▶ Work request
Report the tally of lines featuring the word "issue" in the entries below, without anything else.
──────── Supplied records
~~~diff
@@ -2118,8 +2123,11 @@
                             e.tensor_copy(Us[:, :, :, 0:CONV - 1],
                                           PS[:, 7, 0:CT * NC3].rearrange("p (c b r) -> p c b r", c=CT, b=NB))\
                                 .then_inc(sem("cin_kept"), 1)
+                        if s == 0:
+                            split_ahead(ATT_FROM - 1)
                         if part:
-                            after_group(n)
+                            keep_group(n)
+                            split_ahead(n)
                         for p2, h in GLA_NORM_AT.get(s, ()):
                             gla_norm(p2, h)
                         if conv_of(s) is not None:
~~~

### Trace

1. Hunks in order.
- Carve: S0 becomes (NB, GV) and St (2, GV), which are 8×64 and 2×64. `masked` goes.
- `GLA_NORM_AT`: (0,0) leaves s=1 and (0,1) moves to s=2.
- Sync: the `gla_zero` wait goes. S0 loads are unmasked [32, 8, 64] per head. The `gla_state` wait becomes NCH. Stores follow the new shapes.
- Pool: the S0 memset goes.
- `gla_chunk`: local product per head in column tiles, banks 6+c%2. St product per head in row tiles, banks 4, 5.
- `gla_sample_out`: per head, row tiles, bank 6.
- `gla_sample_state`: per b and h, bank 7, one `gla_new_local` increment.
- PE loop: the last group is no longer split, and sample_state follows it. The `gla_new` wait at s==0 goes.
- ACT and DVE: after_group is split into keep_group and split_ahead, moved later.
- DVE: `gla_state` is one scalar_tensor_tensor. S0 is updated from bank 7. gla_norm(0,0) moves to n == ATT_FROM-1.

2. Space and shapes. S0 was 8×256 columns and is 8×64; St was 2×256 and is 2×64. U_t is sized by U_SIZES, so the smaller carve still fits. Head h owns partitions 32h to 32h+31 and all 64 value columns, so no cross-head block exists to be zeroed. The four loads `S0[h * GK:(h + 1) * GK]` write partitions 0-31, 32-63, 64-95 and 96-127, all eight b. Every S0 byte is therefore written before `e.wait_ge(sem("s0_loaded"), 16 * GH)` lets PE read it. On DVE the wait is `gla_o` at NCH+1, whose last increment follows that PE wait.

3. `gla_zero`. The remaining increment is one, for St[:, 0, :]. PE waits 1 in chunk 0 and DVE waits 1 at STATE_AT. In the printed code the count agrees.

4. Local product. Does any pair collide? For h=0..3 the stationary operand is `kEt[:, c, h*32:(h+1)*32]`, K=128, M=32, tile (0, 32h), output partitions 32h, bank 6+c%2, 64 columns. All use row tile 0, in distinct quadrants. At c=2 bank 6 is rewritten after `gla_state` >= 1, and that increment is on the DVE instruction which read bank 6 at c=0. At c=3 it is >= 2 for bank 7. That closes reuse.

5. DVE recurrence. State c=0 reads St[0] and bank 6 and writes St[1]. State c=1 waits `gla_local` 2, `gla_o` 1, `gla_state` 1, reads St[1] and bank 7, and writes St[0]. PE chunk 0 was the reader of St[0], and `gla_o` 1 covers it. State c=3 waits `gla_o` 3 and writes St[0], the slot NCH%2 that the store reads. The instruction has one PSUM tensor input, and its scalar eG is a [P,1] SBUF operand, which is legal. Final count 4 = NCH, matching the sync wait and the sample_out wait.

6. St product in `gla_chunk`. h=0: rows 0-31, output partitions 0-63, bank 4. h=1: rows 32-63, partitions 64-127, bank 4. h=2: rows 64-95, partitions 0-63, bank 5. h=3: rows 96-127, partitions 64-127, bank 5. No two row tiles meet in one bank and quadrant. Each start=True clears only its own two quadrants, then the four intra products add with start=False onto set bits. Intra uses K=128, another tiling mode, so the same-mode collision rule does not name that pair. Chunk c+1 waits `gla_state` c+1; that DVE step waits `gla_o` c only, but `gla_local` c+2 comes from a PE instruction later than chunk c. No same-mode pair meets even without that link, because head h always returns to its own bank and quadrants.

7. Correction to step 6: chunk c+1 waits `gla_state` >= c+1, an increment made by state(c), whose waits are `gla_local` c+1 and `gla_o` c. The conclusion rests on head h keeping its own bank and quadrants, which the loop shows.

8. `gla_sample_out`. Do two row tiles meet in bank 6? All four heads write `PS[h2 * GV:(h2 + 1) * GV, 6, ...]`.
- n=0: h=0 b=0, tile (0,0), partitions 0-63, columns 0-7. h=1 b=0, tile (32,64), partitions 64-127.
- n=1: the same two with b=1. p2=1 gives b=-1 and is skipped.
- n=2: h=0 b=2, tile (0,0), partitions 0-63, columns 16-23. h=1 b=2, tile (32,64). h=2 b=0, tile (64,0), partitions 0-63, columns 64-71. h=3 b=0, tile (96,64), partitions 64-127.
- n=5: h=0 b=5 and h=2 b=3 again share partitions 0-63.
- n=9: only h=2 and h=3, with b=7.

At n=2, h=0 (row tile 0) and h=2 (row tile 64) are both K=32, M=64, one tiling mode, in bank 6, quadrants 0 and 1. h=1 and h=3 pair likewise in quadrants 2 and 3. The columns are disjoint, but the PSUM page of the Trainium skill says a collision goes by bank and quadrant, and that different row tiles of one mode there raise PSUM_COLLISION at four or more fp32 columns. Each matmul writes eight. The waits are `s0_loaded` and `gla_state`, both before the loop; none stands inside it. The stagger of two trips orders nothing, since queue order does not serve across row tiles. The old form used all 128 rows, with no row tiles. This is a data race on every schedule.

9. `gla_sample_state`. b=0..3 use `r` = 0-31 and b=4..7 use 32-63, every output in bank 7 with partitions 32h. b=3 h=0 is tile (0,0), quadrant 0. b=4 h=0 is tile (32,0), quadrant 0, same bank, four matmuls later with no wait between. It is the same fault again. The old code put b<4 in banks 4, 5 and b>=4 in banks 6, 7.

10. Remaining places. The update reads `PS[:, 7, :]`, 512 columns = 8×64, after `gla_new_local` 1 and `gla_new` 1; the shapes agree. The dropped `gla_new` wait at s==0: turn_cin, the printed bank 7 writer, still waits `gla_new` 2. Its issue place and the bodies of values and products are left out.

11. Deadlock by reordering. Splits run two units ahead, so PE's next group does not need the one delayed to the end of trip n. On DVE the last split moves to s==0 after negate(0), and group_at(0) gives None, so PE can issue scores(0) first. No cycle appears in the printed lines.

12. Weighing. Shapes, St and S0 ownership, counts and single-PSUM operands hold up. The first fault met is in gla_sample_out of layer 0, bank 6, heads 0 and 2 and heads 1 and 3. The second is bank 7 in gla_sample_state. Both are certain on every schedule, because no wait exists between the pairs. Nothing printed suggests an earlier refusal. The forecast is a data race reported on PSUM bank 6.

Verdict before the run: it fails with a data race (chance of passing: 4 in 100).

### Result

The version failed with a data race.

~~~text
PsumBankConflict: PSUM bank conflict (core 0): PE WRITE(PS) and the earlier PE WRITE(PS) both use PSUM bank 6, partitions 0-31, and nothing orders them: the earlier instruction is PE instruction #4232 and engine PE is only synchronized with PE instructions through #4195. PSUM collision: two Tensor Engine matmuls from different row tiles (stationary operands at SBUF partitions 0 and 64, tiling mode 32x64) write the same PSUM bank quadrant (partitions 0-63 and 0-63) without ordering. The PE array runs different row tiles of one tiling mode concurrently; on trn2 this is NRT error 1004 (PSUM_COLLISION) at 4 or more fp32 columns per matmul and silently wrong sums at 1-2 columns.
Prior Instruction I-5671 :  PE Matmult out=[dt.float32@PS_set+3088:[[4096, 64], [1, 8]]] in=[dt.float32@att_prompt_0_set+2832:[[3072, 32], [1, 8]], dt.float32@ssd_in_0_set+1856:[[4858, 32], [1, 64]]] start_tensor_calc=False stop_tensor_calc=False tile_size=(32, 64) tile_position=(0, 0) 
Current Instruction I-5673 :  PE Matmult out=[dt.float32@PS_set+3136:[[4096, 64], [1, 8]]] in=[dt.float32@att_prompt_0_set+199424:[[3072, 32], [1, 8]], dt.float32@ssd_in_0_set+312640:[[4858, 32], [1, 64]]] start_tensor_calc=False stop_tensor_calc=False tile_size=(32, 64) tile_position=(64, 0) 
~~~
────────────────
▶ Solution
2